▶ What the task requires:
Below are the records; give again exactly the line with "2. Legality. All", the line with "3. Slab counts.", and each line that lies between them, and nothing besides.

Content starts

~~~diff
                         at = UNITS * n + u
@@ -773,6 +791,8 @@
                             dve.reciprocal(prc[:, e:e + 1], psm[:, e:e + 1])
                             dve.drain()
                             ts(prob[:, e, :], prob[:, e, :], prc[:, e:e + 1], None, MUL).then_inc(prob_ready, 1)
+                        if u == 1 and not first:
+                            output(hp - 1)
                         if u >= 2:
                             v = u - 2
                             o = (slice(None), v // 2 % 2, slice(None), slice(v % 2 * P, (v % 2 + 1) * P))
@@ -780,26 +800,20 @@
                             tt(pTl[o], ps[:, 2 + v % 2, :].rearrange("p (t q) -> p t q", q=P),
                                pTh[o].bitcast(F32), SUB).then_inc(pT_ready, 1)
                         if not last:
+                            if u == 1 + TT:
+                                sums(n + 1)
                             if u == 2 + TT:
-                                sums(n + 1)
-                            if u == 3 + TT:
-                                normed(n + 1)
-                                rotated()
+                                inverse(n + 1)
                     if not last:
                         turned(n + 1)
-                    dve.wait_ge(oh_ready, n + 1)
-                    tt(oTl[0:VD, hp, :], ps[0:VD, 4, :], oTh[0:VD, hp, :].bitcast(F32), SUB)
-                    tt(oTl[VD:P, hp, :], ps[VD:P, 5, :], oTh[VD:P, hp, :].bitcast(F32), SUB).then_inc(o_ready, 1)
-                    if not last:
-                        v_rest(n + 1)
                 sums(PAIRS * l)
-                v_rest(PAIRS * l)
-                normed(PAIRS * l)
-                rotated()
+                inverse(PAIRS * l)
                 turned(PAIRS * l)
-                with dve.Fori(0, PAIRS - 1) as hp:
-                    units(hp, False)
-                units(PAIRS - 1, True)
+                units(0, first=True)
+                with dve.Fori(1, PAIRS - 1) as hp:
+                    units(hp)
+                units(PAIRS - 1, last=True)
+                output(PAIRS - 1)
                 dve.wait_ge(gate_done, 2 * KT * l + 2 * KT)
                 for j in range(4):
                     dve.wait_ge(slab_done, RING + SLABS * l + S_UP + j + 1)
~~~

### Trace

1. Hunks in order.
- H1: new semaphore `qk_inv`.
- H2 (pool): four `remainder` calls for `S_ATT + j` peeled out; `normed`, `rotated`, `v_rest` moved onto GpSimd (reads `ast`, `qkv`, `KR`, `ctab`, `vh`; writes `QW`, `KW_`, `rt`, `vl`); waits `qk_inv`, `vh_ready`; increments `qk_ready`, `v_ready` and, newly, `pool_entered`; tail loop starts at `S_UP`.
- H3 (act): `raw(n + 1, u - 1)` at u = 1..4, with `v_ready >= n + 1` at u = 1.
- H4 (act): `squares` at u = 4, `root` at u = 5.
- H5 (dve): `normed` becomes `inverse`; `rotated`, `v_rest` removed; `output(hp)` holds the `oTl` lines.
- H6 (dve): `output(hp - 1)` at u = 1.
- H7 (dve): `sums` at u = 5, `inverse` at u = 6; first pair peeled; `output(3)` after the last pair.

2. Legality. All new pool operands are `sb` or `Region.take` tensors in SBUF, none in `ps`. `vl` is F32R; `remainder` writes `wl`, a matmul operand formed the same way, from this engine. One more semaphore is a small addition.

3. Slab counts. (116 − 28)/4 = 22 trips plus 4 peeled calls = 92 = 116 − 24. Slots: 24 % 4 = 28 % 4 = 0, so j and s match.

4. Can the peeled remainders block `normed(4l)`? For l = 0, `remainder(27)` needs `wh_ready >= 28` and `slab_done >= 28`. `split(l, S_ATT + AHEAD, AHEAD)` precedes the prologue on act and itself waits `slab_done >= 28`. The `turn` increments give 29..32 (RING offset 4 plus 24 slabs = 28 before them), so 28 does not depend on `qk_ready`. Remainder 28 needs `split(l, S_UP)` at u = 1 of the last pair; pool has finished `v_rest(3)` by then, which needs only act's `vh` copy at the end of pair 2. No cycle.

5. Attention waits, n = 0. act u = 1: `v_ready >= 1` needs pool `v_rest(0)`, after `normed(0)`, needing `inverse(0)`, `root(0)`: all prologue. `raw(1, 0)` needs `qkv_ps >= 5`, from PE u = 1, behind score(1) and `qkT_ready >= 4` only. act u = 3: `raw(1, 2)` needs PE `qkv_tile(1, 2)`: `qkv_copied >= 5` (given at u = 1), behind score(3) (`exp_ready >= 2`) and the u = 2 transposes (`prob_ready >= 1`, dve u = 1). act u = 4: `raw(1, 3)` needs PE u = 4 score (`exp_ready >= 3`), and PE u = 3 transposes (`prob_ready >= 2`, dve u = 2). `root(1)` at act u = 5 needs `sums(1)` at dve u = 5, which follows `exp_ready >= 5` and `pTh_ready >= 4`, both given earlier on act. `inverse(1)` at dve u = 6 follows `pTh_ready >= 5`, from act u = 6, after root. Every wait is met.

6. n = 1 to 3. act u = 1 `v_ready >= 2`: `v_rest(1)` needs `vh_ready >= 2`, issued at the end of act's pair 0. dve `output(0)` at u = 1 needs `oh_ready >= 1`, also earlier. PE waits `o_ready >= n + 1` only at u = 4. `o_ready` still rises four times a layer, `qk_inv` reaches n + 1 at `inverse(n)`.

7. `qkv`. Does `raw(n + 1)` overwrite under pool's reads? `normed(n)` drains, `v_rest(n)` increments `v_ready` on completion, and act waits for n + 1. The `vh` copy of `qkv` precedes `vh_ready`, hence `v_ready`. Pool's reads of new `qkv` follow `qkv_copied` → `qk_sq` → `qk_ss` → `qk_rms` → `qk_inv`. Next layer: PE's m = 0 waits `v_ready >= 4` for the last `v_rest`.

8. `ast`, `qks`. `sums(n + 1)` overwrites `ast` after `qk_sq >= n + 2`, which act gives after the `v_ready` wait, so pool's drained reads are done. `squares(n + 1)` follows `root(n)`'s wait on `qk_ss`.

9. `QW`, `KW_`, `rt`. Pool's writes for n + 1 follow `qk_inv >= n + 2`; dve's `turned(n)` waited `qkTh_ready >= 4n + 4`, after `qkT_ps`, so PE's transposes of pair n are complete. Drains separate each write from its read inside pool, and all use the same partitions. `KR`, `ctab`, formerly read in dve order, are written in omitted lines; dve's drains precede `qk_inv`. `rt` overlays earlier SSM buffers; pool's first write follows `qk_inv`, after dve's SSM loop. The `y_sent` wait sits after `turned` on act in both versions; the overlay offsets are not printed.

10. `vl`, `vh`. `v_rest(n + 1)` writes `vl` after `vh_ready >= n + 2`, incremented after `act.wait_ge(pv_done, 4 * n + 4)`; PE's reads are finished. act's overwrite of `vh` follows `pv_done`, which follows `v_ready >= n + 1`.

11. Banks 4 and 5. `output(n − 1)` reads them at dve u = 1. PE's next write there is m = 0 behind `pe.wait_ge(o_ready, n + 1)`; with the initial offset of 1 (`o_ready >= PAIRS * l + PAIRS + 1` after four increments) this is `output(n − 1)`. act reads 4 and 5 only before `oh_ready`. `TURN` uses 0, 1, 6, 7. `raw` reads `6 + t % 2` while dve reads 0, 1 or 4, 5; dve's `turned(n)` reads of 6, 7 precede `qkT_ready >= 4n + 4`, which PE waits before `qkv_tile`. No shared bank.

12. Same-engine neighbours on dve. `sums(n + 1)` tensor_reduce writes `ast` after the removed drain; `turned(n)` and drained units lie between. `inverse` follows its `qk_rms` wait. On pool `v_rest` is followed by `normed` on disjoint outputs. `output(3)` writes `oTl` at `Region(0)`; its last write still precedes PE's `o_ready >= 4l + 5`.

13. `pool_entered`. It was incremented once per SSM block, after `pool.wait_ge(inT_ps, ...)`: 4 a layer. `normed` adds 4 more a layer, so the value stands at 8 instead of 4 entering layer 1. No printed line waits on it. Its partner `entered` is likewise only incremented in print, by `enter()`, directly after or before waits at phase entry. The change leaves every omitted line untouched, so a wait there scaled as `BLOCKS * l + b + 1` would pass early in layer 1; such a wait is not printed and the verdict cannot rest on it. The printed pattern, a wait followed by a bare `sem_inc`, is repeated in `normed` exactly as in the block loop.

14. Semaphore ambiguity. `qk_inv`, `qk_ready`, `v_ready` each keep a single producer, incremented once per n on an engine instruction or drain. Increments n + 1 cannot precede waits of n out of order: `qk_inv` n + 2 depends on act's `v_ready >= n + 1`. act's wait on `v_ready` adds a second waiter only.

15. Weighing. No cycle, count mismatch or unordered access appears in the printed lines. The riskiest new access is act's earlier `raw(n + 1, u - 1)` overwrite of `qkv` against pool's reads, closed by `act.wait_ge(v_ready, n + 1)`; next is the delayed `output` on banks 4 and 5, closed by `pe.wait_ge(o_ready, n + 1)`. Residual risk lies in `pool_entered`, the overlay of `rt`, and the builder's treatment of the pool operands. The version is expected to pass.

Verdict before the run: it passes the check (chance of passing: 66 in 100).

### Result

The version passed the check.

Content ends

▶ Completed exercise:
2. Legality. All new pool operands are `sb` or `Region.take` tensors in SBUF, none in `ps`. `vl` is F32R; `remainder` writes `wl`, a matmul operand formed the same way, from this engine. One more semaphore is a small addition.

3. Slab counts. (116 − 28)/4 = 22 trips plus 4 peeled calls = 92 = 116 − 24. Slots: 24 % 4 = 28 % 4 = 0, so j and s match.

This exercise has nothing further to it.